*** SUPPLIED INFORMATION ***

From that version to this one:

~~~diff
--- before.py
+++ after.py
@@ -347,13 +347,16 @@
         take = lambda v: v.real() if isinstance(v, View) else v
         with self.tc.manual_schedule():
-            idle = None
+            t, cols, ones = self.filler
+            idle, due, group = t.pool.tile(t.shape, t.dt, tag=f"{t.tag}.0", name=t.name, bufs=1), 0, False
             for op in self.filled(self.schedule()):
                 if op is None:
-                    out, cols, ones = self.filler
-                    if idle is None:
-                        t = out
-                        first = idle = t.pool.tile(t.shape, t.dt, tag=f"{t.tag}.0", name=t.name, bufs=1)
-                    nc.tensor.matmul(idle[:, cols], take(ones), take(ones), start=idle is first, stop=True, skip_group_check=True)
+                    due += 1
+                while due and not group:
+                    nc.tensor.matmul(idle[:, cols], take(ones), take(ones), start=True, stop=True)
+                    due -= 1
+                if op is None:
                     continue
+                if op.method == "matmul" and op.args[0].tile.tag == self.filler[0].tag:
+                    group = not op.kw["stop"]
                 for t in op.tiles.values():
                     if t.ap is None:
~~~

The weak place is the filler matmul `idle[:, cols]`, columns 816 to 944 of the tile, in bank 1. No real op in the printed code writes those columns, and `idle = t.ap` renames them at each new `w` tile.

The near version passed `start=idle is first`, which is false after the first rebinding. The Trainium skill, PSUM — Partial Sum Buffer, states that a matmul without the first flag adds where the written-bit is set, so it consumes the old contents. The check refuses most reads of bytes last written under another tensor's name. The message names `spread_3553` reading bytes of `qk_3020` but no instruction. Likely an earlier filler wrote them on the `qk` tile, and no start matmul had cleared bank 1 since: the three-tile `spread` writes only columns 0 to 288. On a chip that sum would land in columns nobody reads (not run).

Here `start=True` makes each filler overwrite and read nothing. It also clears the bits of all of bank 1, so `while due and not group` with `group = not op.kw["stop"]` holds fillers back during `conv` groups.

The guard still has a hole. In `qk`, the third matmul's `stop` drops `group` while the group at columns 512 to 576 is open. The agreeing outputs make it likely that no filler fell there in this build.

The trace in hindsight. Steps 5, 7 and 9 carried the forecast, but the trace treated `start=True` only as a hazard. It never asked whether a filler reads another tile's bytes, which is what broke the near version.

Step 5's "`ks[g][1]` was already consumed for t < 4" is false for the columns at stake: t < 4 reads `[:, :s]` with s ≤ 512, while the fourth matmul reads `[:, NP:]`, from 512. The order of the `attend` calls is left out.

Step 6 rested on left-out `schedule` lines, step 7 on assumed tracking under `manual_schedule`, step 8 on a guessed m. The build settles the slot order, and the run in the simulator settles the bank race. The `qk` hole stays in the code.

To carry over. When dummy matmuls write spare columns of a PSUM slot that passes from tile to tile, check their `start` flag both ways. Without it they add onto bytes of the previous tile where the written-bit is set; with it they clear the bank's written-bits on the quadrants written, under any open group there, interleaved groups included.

*** End of SUPPLIED INFORMATION ***

EXERCISE:
Please output the lines of the listing above that fall in the stretch from the one with "The near version passed" through the one with "The trace in", exactly and only those.

YOUR RESPONSE:
The near version passed `start=idle is first`, which is false after the first rebinding. The Trainium skill, PSUM — Partial Sum Buffer, states that a matmul without the first flag adds where the written-bit is set, so it consumes the old contents. The check refuses most reads of bytes last written under another tensor's name. The message names `spread_3553` reading bytes of `qk_3020` but no instruction. Likely an earlier filler wrote them on the `qk` tile, and no start matmul had cleared bank 1 since: the three-tile `spread` writes only columns 0 to 288. On a chip that sum would land in columns nobody reads (not run).

Here `start=True` makes each filler overwrite and read nothing. It also clears the bits of all of bank 1, so `while due and not group` with `group = not op.kw["stop"]` holds fillers back during `conv` groups.

The guard still has a hole. In `qk`, the third matmul's `stop` drops `group` while the group at columns 512 to 576 is open. The agreeing outputs make it likely that no filler fell there in this build.

The trace in hindsight. Steps 5, 7 and 9 carried the forecast, but the trace treated `start=True` only as a hazard. It never asked whether a filler reads another tile's bytes, which is what broke the near version.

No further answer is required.